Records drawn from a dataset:
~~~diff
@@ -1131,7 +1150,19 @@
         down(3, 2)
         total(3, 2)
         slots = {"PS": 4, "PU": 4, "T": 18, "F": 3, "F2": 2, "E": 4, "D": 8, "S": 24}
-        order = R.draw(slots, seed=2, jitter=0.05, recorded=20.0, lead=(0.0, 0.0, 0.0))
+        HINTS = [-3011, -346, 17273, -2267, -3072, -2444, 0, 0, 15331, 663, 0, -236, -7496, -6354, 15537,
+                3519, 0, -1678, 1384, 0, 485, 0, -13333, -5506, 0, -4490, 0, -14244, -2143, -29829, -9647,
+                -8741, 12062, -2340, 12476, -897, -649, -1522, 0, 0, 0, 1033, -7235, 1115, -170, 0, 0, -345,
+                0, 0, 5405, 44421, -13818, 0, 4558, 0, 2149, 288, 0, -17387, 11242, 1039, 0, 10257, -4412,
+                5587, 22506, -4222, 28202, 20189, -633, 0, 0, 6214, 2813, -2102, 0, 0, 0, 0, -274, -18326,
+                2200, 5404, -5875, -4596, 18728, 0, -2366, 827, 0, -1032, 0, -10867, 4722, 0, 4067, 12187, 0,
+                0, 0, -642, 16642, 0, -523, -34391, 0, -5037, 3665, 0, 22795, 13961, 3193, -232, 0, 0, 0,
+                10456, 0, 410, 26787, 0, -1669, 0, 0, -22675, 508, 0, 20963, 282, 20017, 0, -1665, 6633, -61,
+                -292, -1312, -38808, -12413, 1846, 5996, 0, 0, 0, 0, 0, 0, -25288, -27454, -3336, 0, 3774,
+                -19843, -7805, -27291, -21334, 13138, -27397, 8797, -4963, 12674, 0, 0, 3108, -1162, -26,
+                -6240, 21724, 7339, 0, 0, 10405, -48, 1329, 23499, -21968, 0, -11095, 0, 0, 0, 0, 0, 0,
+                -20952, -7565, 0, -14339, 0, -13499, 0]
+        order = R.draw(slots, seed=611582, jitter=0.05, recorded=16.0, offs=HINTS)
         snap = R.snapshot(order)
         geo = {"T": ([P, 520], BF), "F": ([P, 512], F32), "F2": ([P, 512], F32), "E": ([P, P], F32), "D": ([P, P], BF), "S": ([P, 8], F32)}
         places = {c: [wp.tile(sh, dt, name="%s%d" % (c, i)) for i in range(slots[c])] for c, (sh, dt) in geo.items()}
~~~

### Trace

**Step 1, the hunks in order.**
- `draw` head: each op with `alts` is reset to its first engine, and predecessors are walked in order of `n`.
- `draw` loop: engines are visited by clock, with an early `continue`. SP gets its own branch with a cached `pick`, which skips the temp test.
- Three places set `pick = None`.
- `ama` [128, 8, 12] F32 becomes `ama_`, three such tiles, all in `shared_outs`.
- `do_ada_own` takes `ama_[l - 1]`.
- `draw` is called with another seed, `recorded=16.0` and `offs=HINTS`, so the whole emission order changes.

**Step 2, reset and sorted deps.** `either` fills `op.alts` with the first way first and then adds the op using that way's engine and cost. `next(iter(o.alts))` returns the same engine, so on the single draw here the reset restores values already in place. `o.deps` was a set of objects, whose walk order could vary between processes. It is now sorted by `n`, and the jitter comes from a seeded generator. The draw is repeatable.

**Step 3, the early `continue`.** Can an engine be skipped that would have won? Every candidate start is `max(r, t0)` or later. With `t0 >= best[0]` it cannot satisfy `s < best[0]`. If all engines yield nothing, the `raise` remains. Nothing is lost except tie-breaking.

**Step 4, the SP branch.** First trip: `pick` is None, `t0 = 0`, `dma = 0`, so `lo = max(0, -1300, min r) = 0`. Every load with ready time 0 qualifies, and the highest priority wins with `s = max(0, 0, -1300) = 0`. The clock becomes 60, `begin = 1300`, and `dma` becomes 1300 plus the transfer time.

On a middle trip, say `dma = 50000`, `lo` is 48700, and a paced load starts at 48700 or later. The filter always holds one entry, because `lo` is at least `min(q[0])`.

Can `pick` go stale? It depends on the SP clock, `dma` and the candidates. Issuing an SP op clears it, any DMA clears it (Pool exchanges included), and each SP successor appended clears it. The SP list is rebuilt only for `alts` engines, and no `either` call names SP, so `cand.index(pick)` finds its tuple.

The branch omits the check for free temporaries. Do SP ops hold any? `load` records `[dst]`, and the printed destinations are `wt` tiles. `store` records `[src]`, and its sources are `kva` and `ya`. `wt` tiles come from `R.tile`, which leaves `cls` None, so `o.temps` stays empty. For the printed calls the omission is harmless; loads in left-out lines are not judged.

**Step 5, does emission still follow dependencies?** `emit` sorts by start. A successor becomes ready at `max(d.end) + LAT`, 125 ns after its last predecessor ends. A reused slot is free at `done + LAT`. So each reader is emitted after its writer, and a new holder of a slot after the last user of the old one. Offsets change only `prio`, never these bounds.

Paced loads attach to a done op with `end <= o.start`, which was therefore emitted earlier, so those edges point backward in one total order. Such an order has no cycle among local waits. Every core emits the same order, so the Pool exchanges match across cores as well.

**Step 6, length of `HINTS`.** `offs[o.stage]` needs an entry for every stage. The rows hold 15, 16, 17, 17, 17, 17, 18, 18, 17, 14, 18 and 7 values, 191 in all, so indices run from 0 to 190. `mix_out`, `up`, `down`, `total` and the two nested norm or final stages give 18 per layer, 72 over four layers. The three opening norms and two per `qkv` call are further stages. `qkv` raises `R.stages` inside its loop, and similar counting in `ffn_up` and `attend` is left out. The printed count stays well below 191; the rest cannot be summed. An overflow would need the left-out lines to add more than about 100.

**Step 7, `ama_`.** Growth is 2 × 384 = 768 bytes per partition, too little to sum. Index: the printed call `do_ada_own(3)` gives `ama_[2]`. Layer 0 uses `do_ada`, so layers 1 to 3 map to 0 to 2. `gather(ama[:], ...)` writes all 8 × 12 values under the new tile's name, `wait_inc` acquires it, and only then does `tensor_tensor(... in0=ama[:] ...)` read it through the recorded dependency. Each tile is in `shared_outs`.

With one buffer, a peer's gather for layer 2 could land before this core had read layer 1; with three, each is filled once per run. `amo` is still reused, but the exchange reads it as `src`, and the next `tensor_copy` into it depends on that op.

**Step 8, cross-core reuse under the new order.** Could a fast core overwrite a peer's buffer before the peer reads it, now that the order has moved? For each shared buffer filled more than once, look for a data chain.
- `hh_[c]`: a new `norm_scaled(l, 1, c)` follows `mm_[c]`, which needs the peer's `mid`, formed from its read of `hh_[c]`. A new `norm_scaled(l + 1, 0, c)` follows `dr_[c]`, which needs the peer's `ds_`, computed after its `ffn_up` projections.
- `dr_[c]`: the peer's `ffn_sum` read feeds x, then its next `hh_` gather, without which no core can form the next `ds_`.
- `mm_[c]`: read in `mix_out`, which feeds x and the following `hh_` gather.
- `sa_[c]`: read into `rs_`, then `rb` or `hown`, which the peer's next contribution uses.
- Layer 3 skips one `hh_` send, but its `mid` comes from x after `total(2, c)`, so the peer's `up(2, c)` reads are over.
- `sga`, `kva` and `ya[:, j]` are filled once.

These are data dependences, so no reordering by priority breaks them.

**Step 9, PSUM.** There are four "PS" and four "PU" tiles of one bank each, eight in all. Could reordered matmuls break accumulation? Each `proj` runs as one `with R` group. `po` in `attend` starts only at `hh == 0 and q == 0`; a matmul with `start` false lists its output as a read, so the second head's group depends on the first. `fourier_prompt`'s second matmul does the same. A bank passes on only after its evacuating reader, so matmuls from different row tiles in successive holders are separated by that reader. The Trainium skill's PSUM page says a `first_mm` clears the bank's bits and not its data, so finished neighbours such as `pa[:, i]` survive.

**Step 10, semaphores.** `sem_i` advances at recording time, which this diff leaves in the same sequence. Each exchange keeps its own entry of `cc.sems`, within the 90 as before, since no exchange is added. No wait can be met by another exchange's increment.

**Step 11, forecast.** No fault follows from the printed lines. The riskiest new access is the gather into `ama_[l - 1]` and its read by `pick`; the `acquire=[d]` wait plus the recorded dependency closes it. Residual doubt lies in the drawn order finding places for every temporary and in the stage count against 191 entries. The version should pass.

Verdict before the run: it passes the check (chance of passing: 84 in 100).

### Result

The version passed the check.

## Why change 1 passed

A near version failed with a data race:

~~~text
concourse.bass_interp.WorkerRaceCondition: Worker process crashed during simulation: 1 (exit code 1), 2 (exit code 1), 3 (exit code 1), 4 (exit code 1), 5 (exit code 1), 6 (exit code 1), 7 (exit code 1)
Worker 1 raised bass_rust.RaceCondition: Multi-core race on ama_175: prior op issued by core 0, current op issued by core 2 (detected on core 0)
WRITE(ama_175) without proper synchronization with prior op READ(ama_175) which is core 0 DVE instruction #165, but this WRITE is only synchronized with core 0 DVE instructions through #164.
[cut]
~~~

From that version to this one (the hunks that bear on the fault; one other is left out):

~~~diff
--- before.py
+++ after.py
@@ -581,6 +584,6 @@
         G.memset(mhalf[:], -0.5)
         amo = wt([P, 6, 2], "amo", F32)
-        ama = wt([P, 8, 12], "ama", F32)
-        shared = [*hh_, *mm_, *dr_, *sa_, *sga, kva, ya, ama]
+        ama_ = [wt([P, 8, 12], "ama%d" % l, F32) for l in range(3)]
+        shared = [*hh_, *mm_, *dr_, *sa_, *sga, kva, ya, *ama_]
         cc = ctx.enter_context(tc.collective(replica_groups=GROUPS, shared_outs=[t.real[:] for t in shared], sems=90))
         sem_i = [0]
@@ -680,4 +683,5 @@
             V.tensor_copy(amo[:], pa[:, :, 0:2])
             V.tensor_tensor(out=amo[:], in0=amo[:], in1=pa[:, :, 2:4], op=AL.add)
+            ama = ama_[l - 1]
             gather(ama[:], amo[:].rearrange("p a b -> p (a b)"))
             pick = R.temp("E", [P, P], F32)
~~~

What the task asks: Could you reproduce, exactly, every line above from the line with "Growth is 2" to the line with "These are data", and no other line? Both ends count.

Reply:
**Step 7, `ama_`.** Growth is 2 × 384 = 768 bytes per partition, too little to sum. Index: the printed call `do_ada_own(3)` gives `ama_[2]`. Layer 0 uses `do_ada`, so layers 1 to 3 map to 0 to 2. `gather(ama[:], ...)` writes all 8 × 12 values under the new tile's name, `wait_inc` acquires it, and only then does `tensor_tensor(... in0=ama[:] ...)` read it through the recorded dependency. Each tile is in `shared_outs`.

With one buffer, a peer's gather for layer 2 could land before this core had read layer 1; with three, each is filled once per run. `amo` is still reused, but the exchange reads it as `src`, and the next `tensor_copy` into it depends on that op.

**Step 8, cross-core reuse under the new order.** Could a fast core overwrite a peer's buffer before the peer reads it, now that the order has moved? For each shared buffer filled more than once, look for a data chain.
- `hh_[c]`: a new `norm_scaled(l, 1, c)` follows `mm_[c]`, which needs the peer's `mid`, formed from its read of `hh_[c]`. A new `norm_scaled(l + 1, 0, c)` follows `dr_[c]`, which needs the peer's `ds_`, computed after its `ffn_up` projections.
- `dr_[c]`: the peer's `ffn_sum` read feeds x, then its next `hh_` gather, without which no core can form the next `ds_`.
- `mm_[c]`: read in `mix_out`, which feeds x and the following `hh_` gather.
- `sa_[c]`: read into `rs_`, then `rb` or `hown`, which the peer's next contribution uses.
- Layer 3 skips one `hh_` send, but its `mid` comes from x after `total(2, c)`, so the peer's `up(2, c)` reads are over.
- `sga`, `kva` and `ya[:, j]` are filled once.

These are data dependences, so no reordering by priority breaks them.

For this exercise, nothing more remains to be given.